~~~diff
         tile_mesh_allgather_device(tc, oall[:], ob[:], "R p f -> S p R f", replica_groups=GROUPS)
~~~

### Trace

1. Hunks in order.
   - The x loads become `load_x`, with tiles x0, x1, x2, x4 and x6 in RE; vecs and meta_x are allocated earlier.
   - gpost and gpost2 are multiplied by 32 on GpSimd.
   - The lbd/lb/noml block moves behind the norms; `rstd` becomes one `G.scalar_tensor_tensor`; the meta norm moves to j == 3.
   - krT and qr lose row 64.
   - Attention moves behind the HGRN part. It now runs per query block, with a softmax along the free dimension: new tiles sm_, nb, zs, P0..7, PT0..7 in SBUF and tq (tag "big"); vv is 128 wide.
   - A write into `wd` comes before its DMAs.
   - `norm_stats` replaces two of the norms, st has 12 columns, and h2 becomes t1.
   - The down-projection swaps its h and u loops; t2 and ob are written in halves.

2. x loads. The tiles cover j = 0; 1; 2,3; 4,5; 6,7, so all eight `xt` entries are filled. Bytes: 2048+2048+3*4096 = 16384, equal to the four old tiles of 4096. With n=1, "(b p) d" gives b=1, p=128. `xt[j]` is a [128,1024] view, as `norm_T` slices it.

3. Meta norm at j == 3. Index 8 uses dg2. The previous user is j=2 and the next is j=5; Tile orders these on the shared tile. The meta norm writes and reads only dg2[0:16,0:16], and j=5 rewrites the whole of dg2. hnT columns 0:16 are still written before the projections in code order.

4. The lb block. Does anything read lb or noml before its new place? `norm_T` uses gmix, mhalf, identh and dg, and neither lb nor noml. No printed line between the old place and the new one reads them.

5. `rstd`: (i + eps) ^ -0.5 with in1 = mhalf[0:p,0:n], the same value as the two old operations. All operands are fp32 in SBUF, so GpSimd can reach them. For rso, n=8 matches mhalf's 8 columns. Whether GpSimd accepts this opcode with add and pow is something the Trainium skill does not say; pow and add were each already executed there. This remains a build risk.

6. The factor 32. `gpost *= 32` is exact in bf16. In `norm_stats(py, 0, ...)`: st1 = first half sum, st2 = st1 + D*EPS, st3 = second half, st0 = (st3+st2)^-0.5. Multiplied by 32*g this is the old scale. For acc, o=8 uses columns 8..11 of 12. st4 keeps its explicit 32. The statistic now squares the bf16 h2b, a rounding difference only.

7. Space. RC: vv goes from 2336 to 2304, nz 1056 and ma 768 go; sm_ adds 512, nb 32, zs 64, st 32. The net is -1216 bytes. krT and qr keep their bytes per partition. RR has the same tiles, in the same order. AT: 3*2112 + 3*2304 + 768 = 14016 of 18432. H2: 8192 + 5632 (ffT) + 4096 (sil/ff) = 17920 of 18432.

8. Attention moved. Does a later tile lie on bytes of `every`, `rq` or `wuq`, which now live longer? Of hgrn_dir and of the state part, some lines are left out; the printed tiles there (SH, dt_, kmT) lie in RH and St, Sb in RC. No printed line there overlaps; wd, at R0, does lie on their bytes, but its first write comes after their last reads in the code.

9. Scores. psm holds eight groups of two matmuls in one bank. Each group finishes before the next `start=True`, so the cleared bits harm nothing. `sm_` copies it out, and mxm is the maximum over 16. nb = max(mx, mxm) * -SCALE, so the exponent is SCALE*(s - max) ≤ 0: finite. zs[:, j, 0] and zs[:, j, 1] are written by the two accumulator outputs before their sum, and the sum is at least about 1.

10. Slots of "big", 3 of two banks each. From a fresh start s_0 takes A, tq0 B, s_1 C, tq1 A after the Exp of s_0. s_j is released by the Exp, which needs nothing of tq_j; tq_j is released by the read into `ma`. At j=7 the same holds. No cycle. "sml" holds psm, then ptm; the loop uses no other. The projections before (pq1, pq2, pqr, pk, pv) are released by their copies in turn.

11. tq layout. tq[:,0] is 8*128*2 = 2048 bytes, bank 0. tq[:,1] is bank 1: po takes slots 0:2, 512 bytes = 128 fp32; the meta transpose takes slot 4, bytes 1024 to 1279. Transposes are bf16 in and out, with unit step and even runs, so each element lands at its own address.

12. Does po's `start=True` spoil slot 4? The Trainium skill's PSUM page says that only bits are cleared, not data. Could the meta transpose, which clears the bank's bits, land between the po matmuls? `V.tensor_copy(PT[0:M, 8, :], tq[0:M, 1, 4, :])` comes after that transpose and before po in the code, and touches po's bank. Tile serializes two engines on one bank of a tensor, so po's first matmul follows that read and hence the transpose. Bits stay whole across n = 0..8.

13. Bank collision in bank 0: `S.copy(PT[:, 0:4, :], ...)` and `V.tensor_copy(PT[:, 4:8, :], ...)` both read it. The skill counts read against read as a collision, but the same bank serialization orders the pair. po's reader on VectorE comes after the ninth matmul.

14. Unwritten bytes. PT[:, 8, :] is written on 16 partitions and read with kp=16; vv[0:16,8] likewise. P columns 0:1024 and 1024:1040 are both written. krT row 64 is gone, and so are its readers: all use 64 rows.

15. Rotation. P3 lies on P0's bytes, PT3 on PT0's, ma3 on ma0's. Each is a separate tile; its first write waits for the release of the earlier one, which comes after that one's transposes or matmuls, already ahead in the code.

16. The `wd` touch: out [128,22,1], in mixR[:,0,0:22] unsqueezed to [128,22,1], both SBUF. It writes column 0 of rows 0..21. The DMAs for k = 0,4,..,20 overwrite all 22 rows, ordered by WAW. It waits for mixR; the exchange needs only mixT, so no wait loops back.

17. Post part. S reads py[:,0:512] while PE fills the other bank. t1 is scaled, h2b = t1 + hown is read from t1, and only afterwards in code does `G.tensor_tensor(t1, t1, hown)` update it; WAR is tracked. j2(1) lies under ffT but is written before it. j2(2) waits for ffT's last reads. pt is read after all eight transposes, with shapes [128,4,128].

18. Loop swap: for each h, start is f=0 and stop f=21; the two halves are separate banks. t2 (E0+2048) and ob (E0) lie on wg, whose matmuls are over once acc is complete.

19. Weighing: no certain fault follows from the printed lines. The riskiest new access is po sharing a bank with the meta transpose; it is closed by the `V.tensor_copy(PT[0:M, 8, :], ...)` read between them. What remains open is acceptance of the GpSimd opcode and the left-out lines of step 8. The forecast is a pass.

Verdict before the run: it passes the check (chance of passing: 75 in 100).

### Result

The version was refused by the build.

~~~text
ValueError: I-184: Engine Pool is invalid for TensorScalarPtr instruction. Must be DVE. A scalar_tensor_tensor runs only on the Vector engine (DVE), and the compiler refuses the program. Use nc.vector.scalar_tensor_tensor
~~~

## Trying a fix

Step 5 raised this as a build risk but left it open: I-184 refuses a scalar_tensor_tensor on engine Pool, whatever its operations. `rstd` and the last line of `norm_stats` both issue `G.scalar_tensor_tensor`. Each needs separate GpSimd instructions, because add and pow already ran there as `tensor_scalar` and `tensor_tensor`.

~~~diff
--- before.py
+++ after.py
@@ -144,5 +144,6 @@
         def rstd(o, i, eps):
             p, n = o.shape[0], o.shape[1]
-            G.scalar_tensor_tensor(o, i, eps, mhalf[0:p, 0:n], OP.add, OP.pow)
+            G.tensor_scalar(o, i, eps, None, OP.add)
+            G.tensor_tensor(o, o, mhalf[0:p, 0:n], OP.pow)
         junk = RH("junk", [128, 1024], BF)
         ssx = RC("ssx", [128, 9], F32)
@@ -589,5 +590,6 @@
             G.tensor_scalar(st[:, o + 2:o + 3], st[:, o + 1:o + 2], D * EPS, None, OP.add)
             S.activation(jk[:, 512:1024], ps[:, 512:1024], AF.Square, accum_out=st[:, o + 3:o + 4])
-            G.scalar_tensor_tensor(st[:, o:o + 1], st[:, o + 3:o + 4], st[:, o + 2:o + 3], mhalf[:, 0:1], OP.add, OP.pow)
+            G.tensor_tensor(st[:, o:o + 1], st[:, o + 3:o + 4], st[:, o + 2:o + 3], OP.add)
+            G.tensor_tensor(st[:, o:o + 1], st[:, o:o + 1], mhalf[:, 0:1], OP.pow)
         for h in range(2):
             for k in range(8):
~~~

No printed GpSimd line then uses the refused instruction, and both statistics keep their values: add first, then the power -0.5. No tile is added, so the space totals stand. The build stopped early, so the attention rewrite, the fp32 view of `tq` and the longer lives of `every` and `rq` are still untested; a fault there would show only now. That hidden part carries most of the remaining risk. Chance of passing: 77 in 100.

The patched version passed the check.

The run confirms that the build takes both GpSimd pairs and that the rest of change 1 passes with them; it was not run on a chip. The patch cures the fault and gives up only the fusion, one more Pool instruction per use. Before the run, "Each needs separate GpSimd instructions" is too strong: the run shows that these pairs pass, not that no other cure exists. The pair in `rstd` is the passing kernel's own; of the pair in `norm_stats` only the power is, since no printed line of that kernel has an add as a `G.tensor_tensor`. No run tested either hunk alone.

────────

*WORK INSTRUCTION*
Your answer must be the lines above from the one containing "h2 becomes t1." to the one containing "a build risk.", both included, restated word for word.

*YOUR RESPONSE*
   - `norm_stats` replaces two of the norms, st has 12 columns, and h2 becomes t1.
   - The down-projection swaps its h and u loops; t2 and ob are written in halves.

2. x loads. The tiles cover j = 0; 1; 2,3; 4,5; 6,7, so all eight `xt` entries are filled. Bytes: 2048+2048+3*4096 = 16384, equal to the four old tiles of 4096. With n=1, "(b p) d" gives b=1, p=128. `xt[j]` is a [128,1024] view, as `norm_T` slices it.

3. Meta norm at j == 3. Index 8 uses dg2. The previous user is j=2 and the next is j=5; Tile orders these on the shared tile. The meta norm writes and reads only dg2[0:16,0:16], and j=5 rewrites the whole of dg2. hnT columns 0:16 are still written before the projections in code order.

4. The lb block. Does anything read lb or noml before its new place? `norm_T` uses gmix, mhalf, identh and dg, and neither lb nor noml. No printed line between the old place and the new one reads them.

5. `rstd`: (i + eps) ^ -0.5 with in1 = mhalf[0:p,0:n], the same value as the two old operations. All operands are fp32 in SBUF, so GpSimd can reach them. For rso, n=8 matches mhalf's 8 columns. Whether GpSimd accepts this opcode with add and pow is something the Trainium skill does not say; pow and add were each already executed there. This remains a build risk.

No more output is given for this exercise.